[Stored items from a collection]
*** Begin section ***

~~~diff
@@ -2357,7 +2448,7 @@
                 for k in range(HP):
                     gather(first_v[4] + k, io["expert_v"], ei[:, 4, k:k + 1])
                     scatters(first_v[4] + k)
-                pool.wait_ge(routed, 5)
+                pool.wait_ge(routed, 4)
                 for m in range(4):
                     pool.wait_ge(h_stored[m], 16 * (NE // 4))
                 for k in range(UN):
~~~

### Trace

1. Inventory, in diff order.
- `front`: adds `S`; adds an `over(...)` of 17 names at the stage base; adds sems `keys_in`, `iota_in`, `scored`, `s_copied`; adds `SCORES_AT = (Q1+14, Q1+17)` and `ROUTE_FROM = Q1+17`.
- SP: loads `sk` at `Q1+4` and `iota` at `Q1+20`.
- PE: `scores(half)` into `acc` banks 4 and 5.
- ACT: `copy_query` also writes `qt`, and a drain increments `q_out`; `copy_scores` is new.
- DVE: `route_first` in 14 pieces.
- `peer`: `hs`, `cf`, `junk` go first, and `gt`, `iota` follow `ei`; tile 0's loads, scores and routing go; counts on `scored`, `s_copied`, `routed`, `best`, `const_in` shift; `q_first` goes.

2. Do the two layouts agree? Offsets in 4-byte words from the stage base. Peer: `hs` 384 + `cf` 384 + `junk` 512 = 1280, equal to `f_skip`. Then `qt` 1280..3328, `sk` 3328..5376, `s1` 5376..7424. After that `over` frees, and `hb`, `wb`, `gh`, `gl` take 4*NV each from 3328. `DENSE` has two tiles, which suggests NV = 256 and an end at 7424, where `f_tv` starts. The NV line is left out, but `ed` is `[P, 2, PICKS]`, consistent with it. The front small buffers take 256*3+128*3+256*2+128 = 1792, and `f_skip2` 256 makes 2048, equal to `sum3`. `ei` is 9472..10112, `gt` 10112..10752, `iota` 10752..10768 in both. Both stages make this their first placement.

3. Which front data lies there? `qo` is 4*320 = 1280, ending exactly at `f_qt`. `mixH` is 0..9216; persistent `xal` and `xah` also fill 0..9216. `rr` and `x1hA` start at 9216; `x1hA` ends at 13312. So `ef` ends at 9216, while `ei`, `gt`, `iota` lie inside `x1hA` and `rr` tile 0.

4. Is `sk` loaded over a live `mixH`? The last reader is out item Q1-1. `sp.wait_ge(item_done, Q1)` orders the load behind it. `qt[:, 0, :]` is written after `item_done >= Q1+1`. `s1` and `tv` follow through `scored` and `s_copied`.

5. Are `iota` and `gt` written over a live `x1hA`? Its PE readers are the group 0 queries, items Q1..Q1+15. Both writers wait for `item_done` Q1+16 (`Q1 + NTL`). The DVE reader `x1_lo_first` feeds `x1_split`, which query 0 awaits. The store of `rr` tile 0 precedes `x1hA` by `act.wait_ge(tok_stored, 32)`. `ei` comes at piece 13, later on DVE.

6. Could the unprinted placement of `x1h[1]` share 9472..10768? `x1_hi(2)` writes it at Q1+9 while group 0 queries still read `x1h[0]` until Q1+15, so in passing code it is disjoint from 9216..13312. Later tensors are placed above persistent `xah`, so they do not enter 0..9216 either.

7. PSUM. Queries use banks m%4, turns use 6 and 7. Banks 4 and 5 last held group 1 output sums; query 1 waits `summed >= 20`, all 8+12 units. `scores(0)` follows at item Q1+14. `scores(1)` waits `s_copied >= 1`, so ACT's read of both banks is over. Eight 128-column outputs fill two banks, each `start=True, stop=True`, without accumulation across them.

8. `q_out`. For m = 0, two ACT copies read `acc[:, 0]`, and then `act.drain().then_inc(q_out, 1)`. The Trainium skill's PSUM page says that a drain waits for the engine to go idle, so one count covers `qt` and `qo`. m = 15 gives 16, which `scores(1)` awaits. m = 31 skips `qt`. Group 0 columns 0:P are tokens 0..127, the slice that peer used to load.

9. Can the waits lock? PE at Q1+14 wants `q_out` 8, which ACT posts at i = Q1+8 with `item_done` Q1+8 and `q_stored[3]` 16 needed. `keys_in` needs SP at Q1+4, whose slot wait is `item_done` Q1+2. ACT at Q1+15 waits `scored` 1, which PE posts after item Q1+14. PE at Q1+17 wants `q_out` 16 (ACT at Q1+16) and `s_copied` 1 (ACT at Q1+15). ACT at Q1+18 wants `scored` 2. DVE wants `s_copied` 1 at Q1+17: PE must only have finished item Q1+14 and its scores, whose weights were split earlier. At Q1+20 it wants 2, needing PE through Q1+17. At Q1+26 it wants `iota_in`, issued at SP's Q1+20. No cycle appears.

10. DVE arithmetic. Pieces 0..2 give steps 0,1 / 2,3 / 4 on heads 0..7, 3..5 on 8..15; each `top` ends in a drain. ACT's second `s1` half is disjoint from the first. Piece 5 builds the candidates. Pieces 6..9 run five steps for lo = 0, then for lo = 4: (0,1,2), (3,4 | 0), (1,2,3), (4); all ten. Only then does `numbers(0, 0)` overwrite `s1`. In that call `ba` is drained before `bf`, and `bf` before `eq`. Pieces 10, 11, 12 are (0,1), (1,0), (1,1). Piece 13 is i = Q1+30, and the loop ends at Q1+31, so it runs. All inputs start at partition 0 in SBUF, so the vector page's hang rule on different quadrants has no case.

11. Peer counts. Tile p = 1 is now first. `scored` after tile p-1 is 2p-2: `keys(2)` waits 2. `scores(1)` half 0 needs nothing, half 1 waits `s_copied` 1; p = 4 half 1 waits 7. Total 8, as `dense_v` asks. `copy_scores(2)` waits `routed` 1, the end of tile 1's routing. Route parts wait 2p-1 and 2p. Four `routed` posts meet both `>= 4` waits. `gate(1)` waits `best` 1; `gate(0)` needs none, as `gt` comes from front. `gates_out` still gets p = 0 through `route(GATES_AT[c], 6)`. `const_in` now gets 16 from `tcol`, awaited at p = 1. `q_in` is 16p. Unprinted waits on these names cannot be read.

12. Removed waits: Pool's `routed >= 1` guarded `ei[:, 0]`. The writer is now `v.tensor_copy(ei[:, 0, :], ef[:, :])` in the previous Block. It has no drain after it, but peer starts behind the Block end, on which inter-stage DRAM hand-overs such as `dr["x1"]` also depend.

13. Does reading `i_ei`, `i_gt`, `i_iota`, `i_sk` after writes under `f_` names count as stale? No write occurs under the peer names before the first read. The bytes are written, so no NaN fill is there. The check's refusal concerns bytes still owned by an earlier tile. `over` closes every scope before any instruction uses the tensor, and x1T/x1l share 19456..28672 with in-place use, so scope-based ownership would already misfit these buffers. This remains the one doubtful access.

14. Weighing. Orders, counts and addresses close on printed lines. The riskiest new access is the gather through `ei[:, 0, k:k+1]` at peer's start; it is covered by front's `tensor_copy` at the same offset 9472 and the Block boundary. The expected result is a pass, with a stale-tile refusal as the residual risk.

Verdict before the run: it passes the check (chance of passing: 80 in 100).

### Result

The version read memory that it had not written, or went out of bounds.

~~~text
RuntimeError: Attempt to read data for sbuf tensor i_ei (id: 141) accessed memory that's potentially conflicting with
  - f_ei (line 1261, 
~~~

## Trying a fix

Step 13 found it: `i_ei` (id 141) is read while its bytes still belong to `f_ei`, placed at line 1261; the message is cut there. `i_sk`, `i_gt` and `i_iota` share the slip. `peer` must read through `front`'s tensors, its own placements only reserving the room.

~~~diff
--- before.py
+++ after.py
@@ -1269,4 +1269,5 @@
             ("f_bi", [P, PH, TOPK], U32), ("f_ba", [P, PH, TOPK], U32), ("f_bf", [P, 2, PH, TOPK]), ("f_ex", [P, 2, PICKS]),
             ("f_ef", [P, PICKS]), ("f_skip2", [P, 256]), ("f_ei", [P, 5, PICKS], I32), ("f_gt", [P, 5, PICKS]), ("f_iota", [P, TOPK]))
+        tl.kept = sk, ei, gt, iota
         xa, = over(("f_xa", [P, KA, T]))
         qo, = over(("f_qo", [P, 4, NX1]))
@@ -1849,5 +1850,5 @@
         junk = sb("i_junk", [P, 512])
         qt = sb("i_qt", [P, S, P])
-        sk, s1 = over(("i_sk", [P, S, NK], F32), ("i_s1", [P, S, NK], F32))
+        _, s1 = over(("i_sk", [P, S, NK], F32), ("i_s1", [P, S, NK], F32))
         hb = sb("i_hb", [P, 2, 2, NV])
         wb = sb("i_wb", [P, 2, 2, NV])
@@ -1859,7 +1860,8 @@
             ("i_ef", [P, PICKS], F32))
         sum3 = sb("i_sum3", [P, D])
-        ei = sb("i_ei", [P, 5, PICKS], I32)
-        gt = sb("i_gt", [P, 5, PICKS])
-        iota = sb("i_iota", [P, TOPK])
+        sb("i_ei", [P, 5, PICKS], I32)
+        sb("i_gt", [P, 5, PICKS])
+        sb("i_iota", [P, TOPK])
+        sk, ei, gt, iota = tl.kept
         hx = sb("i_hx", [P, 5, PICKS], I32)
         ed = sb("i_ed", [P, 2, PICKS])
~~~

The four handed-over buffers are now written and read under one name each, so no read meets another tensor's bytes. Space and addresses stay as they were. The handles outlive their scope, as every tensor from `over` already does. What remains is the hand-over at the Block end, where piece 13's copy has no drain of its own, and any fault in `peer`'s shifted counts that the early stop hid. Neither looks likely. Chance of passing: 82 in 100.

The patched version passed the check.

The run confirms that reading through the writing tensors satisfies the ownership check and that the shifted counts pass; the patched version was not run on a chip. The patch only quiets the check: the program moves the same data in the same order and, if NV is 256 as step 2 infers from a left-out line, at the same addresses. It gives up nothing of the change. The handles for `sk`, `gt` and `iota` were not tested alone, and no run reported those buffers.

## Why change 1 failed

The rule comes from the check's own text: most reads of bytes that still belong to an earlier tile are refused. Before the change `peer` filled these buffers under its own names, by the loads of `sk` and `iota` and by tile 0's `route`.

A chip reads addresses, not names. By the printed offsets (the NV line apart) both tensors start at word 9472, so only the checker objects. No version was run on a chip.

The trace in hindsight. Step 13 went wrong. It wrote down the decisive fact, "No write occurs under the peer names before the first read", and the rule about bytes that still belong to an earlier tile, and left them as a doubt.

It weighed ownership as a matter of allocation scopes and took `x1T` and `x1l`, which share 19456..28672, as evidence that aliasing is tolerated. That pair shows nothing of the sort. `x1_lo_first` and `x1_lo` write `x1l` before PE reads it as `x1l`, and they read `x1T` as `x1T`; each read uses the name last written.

*** End section ***

Task directions
Would you copy, unchanged, the stretch of the records above that begins at the line containing "Verdict before the" and ends at the line containing "- f_ei (line", and only that?

Answer below
Verdict before the run: it passes the check (chance of passing: 80 in 100).

### Result

The version read memory that it had not written, or went out of bounds.

~~~text
RuntimeError: Attempt to read data for sbuf tensor i_ei (id: 141) accessed memory that's potentially conflicting with
  - f_ei (line 1261, 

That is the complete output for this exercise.